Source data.
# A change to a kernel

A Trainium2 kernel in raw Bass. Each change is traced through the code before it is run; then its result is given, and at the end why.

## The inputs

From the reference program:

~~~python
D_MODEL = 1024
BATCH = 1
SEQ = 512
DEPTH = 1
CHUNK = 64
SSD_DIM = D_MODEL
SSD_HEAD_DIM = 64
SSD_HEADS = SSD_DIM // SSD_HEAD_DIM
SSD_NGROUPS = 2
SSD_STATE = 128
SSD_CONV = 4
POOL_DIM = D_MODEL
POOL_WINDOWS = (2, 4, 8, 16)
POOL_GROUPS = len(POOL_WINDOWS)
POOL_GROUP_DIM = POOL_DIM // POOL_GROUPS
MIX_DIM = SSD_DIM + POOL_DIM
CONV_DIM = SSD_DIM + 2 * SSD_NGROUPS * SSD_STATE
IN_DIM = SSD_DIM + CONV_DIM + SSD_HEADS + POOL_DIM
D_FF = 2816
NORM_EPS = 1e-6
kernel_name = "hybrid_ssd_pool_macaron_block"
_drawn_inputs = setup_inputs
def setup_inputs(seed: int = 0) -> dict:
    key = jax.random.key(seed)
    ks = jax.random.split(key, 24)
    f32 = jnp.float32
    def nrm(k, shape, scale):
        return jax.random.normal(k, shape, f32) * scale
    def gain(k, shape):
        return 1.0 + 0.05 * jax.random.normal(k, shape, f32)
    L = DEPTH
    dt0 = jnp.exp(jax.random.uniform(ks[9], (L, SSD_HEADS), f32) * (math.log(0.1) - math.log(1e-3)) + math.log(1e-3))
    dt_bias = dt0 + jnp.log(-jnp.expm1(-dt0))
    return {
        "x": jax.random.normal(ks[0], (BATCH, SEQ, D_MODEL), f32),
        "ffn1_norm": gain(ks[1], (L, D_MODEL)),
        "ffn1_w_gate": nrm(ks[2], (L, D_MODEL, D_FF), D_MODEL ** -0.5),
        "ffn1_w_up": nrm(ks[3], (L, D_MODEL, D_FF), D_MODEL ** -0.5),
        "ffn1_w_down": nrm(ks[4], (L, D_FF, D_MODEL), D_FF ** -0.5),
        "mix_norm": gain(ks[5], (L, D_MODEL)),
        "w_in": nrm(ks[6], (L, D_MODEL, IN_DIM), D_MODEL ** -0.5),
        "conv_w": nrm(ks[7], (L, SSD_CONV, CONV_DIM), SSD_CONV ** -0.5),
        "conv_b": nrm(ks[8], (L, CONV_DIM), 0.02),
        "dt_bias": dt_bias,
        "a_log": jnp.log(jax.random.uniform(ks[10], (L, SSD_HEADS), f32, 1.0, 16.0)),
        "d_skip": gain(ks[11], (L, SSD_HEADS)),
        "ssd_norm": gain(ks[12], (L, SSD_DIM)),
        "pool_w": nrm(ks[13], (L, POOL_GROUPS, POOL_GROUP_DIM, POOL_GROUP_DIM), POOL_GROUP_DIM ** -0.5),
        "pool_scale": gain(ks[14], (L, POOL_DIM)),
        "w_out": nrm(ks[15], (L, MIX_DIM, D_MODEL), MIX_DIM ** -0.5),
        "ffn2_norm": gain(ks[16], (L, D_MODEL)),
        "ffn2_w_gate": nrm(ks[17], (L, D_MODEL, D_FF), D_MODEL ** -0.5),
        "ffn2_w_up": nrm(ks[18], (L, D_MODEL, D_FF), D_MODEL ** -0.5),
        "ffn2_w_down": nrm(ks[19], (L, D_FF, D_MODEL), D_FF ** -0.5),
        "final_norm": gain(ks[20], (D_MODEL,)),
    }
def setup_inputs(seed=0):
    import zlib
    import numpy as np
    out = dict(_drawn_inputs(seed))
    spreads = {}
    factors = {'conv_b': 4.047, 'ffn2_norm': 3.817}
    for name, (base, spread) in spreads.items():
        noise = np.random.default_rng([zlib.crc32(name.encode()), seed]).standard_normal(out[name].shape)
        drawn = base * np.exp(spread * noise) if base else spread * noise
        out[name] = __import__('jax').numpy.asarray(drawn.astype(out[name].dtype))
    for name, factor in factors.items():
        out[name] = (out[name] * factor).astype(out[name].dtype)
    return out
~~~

Your assignment.
Every line above that carries the string "numpy" should be copied.

Written response.
    import numpy as np
        out[name] = __import__('jax').numpy.asarray(drawn.astype(out[name].dtype))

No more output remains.